About this exercise:
What lines in the listing below hold the string "stop"? Please copy them out.

--------

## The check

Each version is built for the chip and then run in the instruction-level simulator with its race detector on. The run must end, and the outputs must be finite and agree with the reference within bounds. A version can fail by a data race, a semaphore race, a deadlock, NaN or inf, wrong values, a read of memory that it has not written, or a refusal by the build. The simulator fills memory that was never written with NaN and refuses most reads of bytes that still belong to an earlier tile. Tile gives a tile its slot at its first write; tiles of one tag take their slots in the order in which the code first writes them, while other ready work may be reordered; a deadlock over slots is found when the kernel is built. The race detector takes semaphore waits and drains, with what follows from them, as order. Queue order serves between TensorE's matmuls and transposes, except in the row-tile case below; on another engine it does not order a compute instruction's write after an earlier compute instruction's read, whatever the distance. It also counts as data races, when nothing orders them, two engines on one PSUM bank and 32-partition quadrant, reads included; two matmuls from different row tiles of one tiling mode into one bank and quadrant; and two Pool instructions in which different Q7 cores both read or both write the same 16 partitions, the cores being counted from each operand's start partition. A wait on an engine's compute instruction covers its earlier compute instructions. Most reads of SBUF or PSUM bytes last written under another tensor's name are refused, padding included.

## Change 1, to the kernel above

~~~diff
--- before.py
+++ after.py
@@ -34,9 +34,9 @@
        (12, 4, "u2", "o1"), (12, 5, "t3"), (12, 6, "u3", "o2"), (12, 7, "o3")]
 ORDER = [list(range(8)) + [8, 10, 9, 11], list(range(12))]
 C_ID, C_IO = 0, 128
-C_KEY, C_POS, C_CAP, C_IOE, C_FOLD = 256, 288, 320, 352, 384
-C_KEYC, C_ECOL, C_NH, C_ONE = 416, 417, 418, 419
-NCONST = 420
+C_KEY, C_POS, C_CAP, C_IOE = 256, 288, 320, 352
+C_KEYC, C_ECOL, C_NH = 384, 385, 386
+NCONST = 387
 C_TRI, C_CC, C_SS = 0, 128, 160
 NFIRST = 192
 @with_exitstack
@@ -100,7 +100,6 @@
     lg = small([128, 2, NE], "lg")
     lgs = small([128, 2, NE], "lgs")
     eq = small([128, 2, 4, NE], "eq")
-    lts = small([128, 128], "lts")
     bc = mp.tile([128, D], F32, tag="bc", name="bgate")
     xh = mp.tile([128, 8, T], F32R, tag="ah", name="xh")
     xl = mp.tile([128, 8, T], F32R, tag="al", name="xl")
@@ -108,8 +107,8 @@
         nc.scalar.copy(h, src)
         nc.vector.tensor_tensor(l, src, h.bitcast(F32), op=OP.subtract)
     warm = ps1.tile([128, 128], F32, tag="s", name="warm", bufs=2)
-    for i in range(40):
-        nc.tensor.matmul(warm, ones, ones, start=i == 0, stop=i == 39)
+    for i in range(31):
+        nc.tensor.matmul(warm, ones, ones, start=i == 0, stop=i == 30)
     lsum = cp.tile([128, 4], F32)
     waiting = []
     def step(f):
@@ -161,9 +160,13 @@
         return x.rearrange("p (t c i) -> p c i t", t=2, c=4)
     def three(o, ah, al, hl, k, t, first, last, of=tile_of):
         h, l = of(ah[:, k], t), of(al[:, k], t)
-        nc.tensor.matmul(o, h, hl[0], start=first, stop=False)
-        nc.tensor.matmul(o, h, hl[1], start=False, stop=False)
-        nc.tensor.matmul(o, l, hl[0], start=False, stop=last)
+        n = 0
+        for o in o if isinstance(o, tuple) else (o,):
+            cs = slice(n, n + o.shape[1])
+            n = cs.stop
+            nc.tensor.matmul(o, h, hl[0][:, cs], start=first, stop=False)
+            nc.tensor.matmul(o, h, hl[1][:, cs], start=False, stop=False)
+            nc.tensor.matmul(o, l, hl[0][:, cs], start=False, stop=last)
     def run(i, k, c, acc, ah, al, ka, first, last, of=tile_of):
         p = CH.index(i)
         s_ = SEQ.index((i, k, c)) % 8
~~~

--------

Answer to this task:
-        nc.tensor.matmul(warm, ones, ones, start=i == 0, stop=i == 39)
+        nc.tensor.matmul(warm, ones, ones, start=i == 0, stop=i == 30)
-        nc.tensor.matmul(o, h, hl[0], start=first, stop=False)
-        nc.tensor.matmul(o, h, hl[1], start=False, stop=False)
-        nc.tensor.matmul(o, l, hl[0], start=False, stop=last)
+            n = cs.stop
+            nc.tensor.matmul(o, h, hl[0][:, cs], start=first, stop=False)
+            nc.tensor.matmul(o, h, hl[1][:, cs], start=False, stop=False)
+            nc.tensor.matmul(o, l, hl[0][:, cs], start=False, stop=last)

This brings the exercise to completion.